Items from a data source
..........
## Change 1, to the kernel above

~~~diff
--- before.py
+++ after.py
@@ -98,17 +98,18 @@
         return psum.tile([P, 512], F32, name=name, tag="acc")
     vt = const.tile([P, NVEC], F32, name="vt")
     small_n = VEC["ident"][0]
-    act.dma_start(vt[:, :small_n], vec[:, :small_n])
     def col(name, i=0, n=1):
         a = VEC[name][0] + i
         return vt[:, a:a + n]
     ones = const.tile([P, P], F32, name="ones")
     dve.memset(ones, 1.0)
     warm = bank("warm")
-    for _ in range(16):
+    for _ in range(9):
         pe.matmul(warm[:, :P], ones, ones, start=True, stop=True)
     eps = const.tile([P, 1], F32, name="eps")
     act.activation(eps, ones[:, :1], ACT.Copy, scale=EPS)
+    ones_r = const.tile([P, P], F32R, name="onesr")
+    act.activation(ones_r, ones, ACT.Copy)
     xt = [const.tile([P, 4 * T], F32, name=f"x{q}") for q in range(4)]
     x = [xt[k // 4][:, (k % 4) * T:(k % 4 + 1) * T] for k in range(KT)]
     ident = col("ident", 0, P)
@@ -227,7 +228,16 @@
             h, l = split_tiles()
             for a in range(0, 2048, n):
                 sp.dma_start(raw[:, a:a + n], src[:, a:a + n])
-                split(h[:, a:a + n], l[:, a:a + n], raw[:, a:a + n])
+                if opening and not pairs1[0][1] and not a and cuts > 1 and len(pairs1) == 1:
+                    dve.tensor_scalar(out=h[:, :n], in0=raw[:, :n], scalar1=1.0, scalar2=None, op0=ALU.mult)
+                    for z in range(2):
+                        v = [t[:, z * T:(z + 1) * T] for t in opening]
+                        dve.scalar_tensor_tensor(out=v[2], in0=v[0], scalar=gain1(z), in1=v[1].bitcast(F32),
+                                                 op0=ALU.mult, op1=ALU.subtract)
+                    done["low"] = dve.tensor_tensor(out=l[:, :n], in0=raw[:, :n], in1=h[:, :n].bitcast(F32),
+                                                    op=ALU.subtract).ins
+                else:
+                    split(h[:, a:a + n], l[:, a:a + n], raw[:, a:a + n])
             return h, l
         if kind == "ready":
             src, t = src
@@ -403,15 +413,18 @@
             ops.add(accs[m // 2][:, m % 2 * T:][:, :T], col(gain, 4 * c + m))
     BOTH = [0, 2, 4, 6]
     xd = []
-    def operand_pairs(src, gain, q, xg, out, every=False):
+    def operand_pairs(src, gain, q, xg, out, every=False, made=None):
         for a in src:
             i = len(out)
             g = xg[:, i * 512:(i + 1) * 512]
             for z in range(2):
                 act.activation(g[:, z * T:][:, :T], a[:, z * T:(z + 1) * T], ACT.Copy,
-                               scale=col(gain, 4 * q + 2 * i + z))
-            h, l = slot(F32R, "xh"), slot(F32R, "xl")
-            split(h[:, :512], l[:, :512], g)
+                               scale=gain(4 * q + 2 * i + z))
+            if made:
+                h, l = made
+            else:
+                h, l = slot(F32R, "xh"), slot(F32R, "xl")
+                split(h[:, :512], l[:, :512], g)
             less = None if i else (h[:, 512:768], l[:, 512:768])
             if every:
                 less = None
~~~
..........
* [Required work] Character for character, reproduce all of the lines above.

* [Answer area]
## Change 1, to the kernel above

~~~diff
--- before.py
+++ after.py
@@ -98,17 +98,18 @@
         return psum.tile([P, 512], F32, name=name, tag="acc")
     vt = const.tile([P, NVEC], F32, name="vt")
     small_n = VEC["ident"][0]
-    act.dma_start(vt[:, :small_n], vec[:, :small_n])
     def col(name, i=0, n=1):
         a = VEC[name][0] + i
         return vt[:, a:a + n]
     ones = const.tile([P, P], F32, name="ones")
     dve.memset(ones, 1.0)
     warm = bank("warm")
-    for _ in range(16):
+    for _ in range(9):
         pe.matmul(warm[:, :P], ones, ones, start=True, stop=True)
     eps = const.tile([P, 1], F32, name="eps")
     act.activation(eps, ones[:, :1], ACT.Copy, scale=EPS)
+    ones_r = const.tile([P, P], F32R, name="onesr")
+    act.activation(ones_r, ones, ACT.Copy)
     xt = [const.tile([P, 4 * T], F32, name=f"x{q}") for q in range(4)]
     x = [xt[k // 4][:, (k % 4) * T:(k % 4 + 1) * T] for k in range(KT)]
     ident = col("ident", 0, P)
@@ -227,7 +228,16 @@
             h, l = split_tiles()
             for a in range(0, 2048, n):
                 sp.dma_start(raw[:, a:a + n], src[:, a:a + n])
-                split(h[:, a:a + n], l[:, a:a + n], raw[:, a:a + n])
+                if opening and not pairs1[0][1] and not a and cuts > 1 and len(pairs1) == 1:
+                    dve.tensor_scalar(out=h[:, :n], in0=raw[:, :n], scalar1=1.0, scalar2=None, op0=ALU.mult)
+                    for z in range(2):
+                        v = [t[:, z * T:(z + 1) * T] for t in opening]
+                        dve.scalar_tensor_tensor(out=v[2], in0=v[0], scalar=gain1(z), in1=v[1].bitcast(F32),
+                                                 op0=ALU.mult, op1=ALU.subtract)
+                    done["low"] = dve.tensor_tensor(out=l[:, :n], in0=raw[:, :n], in1=h[:, :n].bitcast(F32),
+                                                    op=ALU.subtract).ins
+                else:
+                    split(h[:, a:a + n], l[:, a:a + n], raw[:, a:a + n])
             return h, l
         if kind == "ready":
             src, t = src
@@ -403,15 +413,18 @@
             ops.add(accs[m // 2][:, m % 2 * T:][:, :T], col(gain, 4 * c + m))
     BOTH = [0, 2, 4, 6]
     xd = []
-    def operand_pairs(src, gain, q, xg, out, every=False):
+    def operand_pairs(src, gain, q, xg, out, every=False, made=None):
         for a in src:
             i = len(out)
             g = xg[:, i * 512:(i + 1) * 512]
             for z in range(2):
                 act.activation(g[:, z * T:][:, :T], a[:, z * T:(z + 1) * T], ACT.Copy,
-                               scale=col(gain, 4 * q + 2 * i + z))
-            h, l = slot(F32R, "xh"), slot(F32R, "xl")
-            split(h[:, :512], l[:, :512], g)
+                               scale=gain(4 * q + 2 * i + z))
+            if made:
+                h, l = made
+            else:
+                h, l = slot(F32R, "xh"), slot(F32R, "xl")
+                split(h[:, :512], l[:, :512], g)
             less = None if i else (h[:, 512:768], l[:, 512:768])
             if every:
                 less = None
~~~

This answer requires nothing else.